Exercise aim:
Return, exactly and in full, the lines of the records below starting at the one with "B_WIDTH = MIX_WIDTH - A_WIDTH" and ending at the one with "key = jax.random.key(seed)", and no other lines.

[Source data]
....

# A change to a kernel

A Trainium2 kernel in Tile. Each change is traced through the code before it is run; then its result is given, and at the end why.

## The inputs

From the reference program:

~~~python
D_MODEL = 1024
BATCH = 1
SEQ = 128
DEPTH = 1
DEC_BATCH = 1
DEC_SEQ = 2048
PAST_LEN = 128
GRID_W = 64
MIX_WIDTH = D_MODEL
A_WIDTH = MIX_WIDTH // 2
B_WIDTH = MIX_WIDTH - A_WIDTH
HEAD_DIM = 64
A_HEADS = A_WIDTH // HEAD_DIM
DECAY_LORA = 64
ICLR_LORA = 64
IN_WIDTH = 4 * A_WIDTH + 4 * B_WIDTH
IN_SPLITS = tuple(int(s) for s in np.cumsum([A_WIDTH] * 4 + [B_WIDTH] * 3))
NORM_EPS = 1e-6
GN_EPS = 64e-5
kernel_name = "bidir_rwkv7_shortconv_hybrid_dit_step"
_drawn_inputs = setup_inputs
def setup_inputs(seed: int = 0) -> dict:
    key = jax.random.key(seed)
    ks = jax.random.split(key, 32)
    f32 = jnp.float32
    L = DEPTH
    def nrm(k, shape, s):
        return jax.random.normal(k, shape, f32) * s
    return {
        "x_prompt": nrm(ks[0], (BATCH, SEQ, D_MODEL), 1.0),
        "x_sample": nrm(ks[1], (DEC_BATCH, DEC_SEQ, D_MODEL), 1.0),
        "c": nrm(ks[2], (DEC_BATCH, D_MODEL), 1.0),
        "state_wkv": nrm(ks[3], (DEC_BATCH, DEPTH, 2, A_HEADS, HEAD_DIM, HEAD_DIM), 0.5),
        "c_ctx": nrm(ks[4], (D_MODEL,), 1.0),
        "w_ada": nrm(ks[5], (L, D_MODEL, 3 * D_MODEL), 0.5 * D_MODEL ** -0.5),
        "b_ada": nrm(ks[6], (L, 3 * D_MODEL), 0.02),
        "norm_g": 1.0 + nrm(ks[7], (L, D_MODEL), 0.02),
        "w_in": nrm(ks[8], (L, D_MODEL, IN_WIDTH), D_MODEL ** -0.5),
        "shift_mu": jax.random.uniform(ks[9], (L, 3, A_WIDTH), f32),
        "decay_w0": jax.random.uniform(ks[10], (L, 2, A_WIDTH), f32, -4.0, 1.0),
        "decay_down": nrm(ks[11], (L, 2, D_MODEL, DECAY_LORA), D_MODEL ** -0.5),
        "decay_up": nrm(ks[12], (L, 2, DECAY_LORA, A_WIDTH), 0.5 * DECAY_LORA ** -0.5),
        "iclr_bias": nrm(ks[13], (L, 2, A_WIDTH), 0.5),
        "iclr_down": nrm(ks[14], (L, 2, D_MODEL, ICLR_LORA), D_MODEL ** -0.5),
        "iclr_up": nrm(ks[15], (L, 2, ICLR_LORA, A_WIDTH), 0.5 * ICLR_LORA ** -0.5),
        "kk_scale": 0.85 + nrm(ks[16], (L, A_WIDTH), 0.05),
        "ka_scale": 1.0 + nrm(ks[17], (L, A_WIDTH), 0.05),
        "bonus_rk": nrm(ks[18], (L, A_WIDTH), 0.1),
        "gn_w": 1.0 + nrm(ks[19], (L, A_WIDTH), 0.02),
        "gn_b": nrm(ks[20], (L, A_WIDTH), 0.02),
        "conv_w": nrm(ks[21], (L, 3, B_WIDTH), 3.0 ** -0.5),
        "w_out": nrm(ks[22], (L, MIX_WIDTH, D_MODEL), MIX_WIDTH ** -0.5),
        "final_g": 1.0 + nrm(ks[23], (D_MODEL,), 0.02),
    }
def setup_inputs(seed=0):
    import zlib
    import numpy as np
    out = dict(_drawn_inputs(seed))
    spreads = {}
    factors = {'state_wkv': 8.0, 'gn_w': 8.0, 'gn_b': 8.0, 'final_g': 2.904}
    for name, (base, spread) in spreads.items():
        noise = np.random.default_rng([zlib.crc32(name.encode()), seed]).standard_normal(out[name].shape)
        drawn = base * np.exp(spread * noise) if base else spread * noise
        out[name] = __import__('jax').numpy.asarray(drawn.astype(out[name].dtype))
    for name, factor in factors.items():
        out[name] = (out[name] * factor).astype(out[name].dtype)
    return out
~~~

....

Expected answer:
B_WIDTH = MIX_WIDTH - A_WIDTH
HEAD_DIM = 64
A_HEADS = A_WIDTH // HEAD_DIM
DECAY_LORA = 64
ICLR_LORA = 64
IN_WIDTH = 4 * A_WIDTH + 4 * B_WIDTH
IN_SPLITS = tuple(int(s) for s in np.cumsum([A_WIDTH] * 4 + [B_WIDTH] * 3))
NORM_EPS = 1e-6
GN_EPS = 64e-5
kernel_name = "bidir_rwkv7_shortconv_hybrid_dit_step"
_drawn_inputs = setup_inputs
def setup_inputs(seed: int = 0) -> dict:
    key = jax.random.key(seed)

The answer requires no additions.